▸ **Problem**
Your task is to copy each line of the material that includes "fills".

▸ **Data supplied**
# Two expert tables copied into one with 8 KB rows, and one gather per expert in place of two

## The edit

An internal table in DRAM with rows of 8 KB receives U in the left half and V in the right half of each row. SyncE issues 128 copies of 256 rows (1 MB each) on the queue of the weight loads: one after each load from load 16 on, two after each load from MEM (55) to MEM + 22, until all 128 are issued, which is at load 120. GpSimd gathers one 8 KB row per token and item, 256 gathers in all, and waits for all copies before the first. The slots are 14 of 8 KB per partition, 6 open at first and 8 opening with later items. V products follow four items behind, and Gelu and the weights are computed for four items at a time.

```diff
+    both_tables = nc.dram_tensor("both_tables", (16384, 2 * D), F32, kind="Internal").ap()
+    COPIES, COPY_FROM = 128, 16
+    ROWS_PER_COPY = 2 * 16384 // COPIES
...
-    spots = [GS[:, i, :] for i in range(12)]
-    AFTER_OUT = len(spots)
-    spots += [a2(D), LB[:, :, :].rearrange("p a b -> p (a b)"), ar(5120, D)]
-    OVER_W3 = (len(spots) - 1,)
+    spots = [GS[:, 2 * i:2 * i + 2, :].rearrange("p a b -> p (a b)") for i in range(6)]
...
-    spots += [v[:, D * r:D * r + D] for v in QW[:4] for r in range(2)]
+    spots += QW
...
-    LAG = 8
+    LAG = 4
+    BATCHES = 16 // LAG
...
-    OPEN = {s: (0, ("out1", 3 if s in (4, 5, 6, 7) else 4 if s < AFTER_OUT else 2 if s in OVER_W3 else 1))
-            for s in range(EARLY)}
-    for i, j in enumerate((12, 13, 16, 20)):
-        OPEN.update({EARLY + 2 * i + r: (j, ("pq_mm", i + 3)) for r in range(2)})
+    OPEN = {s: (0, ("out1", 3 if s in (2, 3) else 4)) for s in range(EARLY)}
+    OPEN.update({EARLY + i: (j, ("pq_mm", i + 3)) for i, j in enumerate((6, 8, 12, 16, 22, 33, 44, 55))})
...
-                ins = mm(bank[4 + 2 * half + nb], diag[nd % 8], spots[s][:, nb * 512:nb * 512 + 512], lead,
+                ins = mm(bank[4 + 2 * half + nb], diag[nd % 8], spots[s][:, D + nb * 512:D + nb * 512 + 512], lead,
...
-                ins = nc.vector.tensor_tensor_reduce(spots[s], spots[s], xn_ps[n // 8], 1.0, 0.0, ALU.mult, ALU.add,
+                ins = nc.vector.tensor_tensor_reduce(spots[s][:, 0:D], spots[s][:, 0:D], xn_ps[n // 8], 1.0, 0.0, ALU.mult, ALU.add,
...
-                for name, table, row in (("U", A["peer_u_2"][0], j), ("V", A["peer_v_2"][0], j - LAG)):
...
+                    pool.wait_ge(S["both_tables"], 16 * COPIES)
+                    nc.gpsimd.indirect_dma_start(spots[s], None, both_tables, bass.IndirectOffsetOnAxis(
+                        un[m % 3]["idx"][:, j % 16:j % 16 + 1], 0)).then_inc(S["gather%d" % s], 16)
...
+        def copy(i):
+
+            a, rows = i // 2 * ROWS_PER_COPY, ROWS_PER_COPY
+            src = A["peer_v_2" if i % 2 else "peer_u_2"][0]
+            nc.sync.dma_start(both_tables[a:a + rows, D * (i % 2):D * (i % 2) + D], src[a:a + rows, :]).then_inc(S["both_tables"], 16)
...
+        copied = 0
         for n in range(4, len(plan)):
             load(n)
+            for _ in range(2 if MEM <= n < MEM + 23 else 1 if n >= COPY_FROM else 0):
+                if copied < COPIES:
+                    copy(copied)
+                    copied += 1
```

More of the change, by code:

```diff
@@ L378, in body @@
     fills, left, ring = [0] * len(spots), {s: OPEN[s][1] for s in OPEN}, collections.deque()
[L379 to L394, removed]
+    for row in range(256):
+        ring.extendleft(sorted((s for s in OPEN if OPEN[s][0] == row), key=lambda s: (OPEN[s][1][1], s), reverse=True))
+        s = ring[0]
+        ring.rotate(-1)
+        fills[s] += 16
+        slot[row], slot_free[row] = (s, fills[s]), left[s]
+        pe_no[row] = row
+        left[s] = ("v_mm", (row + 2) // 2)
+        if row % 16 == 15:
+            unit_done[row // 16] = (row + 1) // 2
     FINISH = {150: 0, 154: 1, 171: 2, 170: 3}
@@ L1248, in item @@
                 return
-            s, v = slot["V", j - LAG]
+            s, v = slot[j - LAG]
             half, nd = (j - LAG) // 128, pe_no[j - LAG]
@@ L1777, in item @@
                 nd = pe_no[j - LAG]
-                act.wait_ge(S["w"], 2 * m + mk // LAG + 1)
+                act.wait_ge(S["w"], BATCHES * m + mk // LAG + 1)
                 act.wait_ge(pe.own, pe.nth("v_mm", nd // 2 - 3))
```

==

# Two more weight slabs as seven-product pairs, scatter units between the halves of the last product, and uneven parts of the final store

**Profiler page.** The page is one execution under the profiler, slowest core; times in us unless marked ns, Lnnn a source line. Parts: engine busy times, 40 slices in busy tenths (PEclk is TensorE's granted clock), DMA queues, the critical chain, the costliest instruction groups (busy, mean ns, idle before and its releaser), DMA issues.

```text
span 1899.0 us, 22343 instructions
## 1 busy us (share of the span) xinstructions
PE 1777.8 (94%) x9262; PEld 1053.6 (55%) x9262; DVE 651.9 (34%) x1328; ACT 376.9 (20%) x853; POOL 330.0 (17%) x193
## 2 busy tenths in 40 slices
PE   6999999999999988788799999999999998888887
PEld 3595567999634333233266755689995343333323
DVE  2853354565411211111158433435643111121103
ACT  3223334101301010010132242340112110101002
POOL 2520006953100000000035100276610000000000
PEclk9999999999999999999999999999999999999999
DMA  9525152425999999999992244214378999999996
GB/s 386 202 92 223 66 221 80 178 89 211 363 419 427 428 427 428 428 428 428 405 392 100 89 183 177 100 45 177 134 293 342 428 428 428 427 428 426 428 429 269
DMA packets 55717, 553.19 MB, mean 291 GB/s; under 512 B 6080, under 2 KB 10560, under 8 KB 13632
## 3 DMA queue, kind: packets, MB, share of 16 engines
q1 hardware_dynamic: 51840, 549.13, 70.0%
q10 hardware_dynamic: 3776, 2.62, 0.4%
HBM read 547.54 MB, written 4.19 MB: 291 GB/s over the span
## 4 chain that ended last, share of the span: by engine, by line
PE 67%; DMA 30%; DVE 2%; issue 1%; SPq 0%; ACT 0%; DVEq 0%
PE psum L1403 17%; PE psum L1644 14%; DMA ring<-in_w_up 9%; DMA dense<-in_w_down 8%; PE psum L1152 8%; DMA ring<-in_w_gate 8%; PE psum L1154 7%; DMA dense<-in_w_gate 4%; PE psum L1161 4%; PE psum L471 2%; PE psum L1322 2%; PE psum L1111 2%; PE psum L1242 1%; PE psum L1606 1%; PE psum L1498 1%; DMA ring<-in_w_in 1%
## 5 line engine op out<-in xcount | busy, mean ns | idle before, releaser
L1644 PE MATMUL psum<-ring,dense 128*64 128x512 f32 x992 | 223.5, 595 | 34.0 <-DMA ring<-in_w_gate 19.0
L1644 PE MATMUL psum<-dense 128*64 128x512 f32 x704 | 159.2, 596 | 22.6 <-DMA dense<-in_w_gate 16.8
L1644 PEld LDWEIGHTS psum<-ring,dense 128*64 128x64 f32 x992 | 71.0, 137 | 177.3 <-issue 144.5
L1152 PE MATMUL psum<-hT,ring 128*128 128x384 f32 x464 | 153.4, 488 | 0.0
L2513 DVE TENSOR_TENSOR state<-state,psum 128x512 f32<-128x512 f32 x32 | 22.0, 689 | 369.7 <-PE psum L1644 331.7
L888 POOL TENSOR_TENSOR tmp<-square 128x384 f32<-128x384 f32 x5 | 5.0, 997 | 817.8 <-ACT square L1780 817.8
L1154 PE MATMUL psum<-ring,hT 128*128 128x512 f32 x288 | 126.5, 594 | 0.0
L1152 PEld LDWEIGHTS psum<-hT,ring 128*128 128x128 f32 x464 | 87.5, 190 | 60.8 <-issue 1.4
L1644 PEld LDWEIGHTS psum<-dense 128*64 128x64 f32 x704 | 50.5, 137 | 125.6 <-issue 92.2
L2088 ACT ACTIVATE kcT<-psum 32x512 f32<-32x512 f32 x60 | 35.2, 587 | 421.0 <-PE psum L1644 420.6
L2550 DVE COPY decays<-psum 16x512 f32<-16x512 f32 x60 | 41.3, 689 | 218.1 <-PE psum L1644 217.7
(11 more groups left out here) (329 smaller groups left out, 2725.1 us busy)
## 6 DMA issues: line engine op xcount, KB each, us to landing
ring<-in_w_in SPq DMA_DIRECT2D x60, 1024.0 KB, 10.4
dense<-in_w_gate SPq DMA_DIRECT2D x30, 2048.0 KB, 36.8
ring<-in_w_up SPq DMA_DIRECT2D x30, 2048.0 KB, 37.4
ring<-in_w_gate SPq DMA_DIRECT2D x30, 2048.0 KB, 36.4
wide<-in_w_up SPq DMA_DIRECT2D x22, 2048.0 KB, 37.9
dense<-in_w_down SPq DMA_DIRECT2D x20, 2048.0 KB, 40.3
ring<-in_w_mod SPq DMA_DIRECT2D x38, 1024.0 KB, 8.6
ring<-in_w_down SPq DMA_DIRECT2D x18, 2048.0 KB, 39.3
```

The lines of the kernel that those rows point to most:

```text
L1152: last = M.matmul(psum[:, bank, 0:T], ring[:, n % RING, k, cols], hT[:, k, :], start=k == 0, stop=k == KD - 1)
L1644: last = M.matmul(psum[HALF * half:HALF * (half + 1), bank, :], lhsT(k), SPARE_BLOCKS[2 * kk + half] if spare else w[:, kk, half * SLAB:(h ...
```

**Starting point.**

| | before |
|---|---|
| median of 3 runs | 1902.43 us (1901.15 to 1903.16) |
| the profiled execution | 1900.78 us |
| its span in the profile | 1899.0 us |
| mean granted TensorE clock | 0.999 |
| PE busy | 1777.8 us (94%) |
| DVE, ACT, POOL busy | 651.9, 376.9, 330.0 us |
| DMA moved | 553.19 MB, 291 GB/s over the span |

==

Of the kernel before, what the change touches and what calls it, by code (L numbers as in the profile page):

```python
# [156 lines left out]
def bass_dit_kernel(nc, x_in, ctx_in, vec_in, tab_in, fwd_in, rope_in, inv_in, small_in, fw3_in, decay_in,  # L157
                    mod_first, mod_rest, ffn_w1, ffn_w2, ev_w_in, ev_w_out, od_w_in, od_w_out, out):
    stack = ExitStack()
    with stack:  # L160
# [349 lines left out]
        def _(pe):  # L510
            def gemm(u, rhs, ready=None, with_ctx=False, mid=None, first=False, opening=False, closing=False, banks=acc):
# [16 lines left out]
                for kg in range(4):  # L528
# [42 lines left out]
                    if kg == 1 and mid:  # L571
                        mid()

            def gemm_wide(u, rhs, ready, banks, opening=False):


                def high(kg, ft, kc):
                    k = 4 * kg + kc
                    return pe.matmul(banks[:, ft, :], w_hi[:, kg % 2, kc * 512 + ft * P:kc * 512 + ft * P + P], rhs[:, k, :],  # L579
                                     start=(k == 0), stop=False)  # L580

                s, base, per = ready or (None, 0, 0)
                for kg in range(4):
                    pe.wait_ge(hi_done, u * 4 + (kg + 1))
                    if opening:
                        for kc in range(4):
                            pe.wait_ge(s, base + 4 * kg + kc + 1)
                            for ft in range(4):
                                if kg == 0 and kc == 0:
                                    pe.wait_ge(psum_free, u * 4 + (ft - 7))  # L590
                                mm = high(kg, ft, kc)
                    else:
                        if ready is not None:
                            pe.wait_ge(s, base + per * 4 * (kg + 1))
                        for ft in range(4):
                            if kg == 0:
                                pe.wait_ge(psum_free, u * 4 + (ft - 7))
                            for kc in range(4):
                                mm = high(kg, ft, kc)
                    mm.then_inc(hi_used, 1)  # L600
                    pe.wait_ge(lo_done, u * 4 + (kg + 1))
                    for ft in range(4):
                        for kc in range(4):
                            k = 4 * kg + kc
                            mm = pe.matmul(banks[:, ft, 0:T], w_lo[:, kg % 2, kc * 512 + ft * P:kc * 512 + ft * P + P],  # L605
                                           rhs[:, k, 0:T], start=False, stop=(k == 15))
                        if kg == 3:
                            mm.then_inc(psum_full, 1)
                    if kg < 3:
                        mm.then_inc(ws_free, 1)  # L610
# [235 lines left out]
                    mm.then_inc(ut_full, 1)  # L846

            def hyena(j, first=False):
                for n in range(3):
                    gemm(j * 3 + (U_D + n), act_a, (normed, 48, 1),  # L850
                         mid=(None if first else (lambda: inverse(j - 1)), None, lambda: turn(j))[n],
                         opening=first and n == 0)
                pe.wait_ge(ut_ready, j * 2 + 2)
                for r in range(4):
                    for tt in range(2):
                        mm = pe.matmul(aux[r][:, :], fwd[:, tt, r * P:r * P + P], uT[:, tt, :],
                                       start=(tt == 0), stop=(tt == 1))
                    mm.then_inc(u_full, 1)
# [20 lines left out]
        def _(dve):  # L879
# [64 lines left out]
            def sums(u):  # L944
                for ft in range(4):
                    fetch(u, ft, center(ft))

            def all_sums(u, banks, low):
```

▸ **Result of this task**
     fills, left, ring = [0] * len(spots), {s: OPEN[s][1] for s in OPEN}, collections.deque()
+        fills[s] += 16
+        slot[row], slot_free[row] = (s, fills[s]), left[s]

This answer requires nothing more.